Activity
Go through the entries below and report how many lines contain the string "astype". Nothing but the number is wanted.

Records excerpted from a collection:
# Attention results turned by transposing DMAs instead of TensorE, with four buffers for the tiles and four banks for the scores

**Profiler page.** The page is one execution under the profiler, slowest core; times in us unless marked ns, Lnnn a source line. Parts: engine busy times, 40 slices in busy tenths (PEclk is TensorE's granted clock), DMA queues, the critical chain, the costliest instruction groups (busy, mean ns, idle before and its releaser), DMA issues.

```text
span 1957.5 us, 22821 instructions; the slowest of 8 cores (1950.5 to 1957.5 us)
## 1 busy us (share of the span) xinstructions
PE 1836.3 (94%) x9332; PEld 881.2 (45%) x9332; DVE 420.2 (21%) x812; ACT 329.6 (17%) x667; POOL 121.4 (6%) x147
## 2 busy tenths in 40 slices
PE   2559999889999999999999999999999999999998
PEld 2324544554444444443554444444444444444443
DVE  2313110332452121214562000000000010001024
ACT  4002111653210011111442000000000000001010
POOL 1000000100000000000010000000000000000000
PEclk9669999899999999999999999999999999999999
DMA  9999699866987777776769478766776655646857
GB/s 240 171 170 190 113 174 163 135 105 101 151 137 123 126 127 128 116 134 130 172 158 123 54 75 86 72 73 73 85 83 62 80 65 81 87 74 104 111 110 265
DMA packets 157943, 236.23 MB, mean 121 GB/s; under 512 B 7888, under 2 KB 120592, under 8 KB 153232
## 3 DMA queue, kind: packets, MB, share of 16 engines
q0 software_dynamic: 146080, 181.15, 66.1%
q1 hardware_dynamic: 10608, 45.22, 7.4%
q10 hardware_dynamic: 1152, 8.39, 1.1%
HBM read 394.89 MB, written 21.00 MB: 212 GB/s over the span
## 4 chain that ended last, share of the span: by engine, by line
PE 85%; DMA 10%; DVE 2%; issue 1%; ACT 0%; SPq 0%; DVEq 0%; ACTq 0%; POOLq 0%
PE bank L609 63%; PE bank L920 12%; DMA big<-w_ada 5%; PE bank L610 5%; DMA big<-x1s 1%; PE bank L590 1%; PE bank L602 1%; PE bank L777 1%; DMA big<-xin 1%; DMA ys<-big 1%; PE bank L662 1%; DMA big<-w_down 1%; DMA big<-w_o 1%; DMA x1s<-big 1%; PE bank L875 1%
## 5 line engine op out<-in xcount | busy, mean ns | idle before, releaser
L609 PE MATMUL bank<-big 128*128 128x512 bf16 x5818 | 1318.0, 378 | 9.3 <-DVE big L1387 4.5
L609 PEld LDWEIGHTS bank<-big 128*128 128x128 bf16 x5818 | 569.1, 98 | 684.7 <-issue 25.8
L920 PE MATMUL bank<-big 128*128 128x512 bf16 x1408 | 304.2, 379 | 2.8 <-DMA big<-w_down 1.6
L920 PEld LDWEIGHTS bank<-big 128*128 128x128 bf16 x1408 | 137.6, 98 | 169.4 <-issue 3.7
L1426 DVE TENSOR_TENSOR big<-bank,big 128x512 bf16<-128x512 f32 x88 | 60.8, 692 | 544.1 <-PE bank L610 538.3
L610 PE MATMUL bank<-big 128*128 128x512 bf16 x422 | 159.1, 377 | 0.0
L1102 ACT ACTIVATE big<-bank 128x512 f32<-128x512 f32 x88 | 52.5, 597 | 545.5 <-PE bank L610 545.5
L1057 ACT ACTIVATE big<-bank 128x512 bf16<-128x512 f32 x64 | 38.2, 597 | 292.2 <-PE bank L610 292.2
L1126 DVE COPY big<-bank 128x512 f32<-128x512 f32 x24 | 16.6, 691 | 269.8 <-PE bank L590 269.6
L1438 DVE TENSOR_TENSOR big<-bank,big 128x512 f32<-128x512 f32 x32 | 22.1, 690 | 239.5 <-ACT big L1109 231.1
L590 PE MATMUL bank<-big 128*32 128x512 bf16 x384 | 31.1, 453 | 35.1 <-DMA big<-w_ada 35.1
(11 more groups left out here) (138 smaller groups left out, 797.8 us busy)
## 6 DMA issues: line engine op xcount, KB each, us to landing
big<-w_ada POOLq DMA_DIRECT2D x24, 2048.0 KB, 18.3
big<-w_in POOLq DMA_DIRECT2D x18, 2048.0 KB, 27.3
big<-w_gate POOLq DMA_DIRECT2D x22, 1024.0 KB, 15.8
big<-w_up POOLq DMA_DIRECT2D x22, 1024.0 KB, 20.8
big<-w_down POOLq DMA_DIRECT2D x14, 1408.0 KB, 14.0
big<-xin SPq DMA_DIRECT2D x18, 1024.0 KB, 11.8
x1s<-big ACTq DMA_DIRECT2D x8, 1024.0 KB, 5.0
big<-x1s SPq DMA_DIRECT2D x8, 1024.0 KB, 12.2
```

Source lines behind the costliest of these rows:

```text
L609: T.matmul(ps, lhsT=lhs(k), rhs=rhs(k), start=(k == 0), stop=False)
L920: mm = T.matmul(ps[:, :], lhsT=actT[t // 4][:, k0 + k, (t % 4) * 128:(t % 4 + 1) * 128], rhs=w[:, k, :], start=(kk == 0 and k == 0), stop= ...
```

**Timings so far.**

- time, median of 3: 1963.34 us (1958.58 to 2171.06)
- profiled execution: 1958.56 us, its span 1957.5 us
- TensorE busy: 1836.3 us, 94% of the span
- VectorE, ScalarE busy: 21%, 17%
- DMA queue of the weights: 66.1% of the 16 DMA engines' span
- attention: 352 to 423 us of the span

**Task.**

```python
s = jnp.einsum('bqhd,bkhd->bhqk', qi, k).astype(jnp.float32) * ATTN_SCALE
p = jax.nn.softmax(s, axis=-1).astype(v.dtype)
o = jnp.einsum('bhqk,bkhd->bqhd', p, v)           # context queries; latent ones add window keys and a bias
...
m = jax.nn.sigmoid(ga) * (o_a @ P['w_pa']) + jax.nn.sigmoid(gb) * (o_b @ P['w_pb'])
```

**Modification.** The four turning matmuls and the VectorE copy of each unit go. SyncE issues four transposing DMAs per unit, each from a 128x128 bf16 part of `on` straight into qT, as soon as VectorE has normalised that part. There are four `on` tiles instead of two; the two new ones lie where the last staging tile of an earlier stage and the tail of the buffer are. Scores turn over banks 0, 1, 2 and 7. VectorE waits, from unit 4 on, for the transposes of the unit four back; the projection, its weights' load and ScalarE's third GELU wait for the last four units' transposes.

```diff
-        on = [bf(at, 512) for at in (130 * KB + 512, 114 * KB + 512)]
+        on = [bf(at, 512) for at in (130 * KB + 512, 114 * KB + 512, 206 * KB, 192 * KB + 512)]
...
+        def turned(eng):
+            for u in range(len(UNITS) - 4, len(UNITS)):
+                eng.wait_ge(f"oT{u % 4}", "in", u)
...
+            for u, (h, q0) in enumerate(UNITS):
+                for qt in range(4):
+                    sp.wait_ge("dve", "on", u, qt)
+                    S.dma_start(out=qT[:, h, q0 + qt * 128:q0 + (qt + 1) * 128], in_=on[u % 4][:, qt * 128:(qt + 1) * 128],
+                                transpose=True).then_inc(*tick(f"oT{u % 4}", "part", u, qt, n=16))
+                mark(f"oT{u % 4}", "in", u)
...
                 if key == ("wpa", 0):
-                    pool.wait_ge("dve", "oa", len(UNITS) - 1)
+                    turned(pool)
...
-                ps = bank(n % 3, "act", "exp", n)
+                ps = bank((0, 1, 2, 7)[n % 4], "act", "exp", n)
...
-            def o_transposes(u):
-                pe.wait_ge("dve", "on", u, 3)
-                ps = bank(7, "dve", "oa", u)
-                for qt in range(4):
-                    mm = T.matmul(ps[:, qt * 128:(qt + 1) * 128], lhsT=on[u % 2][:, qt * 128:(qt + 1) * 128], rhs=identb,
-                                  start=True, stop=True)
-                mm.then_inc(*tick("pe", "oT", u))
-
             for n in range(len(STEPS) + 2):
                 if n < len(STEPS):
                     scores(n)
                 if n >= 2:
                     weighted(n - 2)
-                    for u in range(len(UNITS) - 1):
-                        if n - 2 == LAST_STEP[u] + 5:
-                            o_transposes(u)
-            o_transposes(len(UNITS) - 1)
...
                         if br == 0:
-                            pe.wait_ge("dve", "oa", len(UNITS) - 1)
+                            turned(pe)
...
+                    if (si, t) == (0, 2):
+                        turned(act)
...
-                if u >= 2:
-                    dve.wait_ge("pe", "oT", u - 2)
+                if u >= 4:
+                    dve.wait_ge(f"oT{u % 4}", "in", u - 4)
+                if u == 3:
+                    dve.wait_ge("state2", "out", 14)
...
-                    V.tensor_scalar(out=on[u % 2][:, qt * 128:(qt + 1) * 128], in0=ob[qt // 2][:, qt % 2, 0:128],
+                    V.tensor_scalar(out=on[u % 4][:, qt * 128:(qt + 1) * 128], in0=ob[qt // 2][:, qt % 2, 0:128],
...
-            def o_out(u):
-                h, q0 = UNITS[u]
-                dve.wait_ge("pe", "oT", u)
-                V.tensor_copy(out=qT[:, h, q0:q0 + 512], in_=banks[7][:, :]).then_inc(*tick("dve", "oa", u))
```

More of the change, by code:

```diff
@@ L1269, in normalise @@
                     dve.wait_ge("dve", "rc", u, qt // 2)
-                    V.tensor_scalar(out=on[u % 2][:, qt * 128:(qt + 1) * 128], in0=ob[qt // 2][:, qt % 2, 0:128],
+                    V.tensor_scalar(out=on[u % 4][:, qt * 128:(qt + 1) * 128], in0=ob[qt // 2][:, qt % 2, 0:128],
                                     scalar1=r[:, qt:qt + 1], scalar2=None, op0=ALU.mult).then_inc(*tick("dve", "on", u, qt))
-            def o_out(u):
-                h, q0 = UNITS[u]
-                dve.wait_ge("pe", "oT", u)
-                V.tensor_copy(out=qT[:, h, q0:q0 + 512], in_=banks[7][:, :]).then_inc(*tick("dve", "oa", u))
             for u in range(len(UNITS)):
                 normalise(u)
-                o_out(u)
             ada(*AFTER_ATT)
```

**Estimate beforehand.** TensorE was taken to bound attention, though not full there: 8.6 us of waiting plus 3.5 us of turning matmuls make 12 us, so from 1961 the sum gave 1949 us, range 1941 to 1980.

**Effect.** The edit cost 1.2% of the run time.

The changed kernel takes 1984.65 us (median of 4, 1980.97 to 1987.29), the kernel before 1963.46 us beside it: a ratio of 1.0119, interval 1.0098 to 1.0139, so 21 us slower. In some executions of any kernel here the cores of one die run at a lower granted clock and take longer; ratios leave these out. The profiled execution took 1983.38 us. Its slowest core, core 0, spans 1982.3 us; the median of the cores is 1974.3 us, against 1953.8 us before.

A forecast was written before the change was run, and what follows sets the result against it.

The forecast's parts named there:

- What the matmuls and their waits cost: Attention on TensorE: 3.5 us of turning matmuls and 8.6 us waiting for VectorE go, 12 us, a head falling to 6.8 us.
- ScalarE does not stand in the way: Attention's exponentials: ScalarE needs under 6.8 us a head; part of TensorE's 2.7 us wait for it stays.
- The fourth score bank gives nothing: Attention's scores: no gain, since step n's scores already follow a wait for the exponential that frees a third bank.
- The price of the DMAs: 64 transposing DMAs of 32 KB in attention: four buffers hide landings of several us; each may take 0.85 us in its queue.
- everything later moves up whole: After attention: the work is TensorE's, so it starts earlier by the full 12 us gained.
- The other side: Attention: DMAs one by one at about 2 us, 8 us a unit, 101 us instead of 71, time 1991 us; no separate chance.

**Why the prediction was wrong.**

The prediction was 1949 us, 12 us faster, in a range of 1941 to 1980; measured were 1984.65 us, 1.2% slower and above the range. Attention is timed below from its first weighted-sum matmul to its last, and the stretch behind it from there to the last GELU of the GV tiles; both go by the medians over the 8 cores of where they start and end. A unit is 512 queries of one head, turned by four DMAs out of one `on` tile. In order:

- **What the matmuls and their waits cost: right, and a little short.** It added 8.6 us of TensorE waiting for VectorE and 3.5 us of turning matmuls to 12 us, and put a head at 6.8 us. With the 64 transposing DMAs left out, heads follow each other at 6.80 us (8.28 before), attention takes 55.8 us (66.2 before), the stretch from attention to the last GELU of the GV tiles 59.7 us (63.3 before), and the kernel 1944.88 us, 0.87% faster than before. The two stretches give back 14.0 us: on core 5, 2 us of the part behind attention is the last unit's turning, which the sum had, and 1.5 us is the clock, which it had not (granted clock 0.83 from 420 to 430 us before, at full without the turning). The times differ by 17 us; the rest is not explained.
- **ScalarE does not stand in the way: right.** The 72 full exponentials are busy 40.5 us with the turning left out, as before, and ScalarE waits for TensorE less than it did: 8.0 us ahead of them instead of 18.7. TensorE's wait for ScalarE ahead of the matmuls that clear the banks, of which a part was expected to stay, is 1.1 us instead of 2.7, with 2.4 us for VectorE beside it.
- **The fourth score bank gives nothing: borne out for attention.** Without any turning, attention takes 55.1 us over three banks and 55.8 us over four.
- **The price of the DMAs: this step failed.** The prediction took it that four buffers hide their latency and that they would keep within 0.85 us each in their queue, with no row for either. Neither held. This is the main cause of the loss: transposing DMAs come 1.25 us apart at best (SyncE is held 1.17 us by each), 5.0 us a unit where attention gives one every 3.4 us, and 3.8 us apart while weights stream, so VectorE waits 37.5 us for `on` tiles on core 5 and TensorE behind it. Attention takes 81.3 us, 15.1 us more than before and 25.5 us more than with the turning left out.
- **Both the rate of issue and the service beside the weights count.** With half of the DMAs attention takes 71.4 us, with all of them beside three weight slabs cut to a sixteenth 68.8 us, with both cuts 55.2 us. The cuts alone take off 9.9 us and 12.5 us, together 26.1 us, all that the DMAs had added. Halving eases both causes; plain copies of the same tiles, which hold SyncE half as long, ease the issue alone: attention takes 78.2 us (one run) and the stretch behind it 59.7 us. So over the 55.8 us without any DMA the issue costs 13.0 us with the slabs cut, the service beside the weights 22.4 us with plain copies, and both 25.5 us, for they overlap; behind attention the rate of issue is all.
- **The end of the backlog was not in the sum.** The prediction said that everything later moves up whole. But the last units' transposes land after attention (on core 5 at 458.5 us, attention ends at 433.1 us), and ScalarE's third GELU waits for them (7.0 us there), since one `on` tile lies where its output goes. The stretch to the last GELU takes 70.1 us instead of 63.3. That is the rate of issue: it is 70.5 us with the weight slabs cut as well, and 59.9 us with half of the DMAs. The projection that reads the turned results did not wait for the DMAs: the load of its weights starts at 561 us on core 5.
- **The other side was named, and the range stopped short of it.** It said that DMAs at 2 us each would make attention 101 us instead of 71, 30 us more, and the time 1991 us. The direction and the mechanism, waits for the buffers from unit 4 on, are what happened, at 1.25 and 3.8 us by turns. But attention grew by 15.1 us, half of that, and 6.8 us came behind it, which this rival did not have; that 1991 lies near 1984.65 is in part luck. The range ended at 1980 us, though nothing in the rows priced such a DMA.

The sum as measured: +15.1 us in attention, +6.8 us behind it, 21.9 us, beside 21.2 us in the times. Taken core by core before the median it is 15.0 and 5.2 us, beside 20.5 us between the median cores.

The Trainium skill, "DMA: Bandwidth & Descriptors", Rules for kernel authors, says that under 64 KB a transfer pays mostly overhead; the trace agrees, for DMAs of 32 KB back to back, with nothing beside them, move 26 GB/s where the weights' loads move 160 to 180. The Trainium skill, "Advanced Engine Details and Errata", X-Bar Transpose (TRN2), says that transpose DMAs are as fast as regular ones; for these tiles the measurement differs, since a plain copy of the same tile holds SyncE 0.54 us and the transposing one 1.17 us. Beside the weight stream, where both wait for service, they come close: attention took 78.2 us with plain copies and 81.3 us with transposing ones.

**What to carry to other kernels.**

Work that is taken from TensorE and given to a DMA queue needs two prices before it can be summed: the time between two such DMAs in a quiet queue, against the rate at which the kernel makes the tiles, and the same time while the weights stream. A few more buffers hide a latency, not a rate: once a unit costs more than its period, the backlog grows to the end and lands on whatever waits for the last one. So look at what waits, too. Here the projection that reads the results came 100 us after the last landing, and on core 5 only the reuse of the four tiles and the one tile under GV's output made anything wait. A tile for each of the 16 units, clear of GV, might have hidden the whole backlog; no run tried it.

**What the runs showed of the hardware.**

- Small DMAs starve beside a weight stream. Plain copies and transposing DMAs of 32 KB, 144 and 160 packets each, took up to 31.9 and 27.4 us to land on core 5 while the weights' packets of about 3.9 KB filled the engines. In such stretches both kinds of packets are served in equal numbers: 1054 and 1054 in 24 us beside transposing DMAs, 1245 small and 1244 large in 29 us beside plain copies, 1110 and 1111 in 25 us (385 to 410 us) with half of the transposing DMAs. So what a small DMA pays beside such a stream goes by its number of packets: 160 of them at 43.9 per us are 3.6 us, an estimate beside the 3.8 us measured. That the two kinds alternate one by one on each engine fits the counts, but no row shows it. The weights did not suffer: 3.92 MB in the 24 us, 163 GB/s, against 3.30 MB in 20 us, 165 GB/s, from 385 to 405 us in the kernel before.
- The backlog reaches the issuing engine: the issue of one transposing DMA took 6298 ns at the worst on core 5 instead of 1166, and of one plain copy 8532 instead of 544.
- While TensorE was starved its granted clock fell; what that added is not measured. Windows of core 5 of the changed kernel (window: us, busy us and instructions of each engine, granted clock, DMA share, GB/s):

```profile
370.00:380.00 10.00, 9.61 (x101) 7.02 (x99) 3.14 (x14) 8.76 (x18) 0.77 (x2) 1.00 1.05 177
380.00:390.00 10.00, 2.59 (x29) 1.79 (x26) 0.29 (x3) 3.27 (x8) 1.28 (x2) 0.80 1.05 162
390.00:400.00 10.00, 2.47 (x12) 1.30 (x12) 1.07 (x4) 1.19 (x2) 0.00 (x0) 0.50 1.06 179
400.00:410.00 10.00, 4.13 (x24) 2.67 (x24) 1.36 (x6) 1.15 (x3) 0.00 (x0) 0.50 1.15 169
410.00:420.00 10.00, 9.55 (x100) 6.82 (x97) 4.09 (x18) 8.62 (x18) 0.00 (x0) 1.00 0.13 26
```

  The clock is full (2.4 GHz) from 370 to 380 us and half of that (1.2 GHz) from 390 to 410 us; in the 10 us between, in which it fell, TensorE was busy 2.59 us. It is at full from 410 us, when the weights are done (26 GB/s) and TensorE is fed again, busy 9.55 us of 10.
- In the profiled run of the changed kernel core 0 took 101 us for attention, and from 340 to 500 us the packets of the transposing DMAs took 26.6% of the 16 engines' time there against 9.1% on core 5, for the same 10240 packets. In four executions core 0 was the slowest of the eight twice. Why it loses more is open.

Result for this task
2